Collection entries:
--------------------------------------------------
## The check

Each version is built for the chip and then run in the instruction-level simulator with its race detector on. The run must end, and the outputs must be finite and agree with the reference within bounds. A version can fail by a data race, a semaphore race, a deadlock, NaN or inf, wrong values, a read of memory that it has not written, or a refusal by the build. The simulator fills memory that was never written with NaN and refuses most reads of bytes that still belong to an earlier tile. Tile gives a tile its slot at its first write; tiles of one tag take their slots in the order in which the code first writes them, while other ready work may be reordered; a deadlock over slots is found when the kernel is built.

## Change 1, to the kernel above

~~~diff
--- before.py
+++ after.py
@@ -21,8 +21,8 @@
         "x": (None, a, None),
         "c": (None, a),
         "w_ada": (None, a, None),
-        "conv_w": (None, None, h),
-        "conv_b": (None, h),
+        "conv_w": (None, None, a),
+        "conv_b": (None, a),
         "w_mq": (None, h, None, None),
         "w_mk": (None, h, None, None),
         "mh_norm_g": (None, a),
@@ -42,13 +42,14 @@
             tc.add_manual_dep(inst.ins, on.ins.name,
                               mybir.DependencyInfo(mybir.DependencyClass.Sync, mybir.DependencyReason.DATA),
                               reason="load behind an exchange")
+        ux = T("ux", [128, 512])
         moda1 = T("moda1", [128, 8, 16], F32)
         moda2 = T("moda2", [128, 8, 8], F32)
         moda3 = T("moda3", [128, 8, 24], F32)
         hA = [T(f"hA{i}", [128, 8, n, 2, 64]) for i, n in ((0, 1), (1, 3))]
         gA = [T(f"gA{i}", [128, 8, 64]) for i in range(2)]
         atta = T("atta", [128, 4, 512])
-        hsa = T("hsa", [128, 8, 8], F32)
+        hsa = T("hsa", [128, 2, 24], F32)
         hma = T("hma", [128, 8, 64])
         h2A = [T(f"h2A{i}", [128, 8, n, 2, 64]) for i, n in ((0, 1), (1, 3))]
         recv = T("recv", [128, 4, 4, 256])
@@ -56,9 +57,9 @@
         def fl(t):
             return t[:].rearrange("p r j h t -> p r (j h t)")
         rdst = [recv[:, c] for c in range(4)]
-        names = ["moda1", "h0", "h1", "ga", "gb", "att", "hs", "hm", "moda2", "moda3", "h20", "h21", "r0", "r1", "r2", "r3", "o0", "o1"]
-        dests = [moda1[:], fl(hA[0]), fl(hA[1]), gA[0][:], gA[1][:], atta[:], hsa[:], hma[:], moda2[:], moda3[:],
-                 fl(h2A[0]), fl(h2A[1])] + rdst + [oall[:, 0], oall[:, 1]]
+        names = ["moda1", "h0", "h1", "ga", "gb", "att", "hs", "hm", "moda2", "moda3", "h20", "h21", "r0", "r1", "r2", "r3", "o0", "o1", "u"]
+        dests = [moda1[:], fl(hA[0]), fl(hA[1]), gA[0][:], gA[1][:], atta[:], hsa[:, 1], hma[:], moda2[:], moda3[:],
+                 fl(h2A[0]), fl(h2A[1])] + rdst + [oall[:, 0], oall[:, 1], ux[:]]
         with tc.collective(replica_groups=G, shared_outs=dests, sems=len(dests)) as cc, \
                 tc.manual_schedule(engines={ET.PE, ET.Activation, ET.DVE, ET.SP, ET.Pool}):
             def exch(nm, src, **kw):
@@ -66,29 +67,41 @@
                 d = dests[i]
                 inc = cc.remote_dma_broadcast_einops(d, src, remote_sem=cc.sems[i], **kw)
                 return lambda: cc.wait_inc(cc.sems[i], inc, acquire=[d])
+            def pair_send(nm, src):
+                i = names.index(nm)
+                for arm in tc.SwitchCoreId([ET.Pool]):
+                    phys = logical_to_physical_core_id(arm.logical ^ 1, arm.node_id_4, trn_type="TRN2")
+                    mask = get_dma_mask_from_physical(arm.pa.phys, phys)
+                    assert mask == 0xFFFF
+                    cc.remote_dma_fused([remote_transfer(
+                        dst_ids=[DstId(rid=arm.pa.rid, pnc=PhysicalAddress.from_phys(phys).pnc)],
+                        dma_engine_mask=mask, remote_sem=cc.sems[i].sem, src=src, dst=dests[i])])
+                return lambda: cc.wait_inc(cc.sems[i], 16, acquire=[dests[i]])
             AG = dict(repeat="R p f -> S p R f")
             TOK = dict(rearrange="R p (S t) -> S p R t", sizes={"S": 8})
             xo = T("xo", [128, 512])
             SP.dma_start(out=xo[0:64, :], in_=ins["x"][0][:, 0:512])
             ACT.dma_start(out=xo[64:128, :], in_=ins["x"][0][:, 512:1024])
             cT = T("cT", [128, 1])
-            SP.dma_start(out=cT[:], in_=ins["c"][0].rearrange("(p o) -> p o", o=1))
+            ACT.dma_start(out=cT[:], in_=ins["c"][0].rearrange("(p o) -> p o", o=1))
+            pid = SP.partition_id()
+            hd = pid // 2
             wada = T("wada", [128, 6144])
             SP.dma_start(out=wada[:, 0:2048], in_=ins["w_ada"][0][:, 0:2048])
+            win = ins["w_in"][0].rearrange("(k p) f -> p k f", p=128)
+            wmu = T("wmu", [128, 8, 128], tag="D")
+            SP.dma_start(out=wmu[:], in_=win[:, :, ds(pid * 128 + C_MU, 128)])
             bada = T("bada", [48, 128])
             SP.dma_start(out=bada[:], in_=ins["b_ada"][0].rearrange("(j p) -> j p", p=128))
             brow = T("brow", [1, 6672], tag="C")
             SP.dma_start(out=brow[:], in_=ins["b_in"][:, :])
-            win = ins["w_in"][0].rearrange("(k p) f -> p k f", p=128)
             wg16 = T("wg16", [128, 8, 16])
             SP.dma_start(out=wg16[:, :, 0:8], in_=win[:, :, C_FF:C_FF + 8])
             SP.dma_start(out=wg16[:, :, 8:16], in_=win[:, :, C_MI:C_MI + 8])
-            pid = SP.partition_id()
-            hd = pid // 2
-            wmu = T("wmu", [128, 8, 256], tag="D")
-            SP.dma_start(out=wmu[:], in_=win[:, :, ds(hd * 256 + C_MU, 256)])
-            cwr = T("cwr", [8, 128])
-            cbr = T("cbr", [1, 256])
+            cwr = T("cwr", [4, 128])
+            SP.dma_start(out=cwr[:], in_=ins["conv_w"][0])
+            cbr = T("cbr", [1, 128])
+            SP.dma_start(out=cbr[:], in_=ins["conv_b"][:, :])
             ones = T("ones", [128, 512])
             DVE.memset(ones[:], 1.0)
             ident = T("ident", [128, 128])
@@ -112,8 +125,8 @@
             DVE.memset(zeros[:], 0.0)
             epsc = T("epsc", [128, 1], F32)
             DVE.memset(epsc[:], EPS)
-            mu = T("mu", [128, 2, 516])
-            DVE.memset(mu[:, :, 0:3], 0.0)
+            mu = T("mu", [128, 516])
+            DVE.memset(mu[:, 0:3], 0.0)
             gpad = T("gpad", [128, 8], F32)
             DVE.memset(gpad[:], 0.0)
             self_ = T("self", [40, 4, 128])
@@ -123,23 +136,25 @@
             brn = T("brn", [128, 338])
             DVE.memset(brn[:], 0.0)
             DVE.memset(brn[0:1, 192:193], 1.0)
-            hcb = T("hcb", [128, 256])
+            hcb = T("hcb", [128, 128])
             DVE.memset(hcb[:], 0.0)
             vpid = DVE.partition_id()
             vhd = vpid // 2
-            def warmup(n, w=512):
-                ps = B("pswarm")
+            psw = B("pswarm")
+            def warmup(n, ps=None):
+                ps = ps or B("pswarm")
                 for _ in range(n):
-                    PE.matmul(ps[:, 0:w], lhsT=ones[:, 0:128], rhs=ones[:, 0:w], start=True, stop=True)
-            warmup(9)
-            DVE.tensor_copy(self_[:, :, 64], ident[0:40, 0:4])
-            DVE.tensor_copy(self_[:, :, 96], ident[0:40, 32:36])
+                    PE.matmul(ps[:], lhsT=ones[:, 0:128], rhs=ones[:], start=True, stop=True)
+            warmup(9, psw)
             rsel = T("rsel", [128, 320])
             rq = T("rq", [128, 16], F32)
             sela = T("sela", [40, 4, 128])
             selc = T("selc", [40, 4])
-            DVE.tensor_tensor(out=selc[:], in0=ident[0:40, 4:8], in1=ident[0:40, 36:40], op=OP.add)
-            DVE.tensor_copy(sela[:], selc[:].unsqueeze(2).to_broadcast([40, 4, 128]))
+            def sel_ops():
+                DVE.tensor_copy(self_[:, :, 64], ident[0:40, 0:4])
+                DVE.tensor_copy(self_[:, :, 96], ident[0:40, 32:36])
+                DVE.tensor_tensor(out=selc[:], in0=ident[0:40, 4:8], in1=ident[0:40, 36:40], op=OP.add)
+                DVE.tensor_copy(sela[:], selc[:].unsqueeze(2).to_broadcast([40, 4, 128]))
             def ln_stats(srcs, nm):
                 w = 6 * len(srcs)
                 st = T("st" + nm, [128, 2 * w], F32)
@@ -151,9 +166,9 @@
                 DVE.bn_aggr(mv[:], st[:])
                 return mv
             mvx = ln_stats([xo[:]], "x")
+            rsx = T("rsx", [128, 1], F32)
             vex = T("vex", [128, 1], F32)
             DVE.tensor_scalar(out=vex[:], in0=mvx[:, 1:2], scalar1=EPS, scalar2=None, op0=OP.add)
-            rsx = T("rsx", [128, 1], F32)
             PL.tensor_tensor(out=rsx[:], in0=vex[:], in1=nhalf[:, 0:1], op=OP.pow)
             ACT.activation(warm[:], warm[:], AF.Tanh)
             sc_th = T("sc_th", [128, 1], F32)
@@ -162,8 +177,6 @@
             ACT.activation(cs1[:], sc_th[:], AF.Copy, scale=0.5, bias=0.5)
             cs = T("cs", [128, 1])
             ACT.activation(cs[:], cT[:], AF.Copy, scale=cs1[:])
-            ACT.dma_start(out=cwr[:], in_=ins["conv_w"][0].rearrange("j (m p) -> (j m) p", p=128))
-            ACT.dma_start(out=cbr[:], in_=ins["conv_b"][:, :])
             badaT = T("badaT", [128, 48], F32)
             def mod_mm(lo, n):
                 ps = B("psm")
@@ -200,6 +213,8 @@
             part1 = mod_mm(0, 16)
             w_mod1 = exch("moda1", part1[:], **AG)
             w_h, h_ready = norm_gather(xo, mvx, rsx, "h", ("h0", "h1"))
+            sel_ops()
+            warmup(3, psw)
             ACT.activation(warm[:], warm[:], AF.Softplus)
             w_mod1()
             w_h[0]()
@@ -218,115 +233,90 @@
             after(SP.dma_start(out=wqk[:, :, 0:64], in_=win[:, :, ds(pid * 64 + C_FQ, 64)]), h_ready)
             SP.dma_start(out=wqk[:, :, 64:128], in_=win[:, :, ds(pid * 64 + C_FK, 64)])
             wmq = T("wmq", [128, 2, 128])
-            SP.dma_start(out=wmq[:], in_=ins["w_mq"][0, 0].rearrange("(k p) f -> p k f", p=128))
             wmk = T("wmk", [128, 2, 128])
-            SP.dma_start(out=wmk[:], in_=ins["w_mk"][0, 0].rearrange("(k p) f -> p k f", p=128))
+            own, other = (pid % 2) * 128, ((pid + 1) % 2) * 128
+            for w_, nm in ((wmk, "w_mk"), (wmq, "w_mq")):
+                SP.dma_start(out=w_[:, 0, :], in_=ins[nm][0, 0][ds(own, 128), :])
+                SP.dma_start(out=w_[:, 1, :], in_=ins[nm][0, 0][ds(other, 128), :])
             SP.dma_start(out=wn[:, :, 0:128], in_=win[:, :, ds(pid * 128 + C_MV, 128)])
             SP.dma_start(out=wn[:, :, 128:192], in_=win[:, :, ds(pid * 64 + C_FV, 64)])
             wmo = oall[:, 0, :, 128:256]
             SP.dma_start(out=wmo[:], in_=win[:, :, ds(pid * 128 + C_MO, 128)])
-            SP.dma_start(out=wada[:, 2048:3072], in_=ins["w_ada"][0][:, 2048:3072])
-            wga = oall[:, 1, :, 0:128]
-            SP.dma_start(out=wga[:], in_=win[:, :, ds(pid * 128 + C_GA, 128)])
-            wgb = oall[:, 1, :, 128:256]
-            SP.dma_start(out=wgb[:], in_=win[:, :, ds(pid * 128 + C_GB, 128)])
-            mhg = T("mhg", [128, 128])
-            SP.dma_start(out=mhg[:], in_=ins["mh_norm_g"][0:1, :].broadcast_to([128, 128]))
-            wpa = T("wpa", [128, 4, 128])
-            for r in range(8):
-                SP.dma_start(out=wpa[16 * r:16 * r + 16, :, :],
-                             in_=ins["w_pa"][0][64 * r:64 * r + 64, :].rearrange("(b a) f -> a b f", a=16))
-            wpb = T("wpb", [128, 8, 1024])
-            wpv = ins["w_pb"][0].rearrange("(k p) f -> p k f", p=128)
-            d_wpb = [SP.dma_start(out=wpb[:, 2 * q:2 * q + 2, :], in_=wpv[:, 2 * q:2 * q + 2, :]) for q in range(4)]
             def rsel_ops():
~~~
--------------------------------------------------
## WHAT THE EXERCISE ASKS
Taking every line of the records above into account, tally those that contain "after" and give only the total.

## RESULT OF THIS EXERCISE
2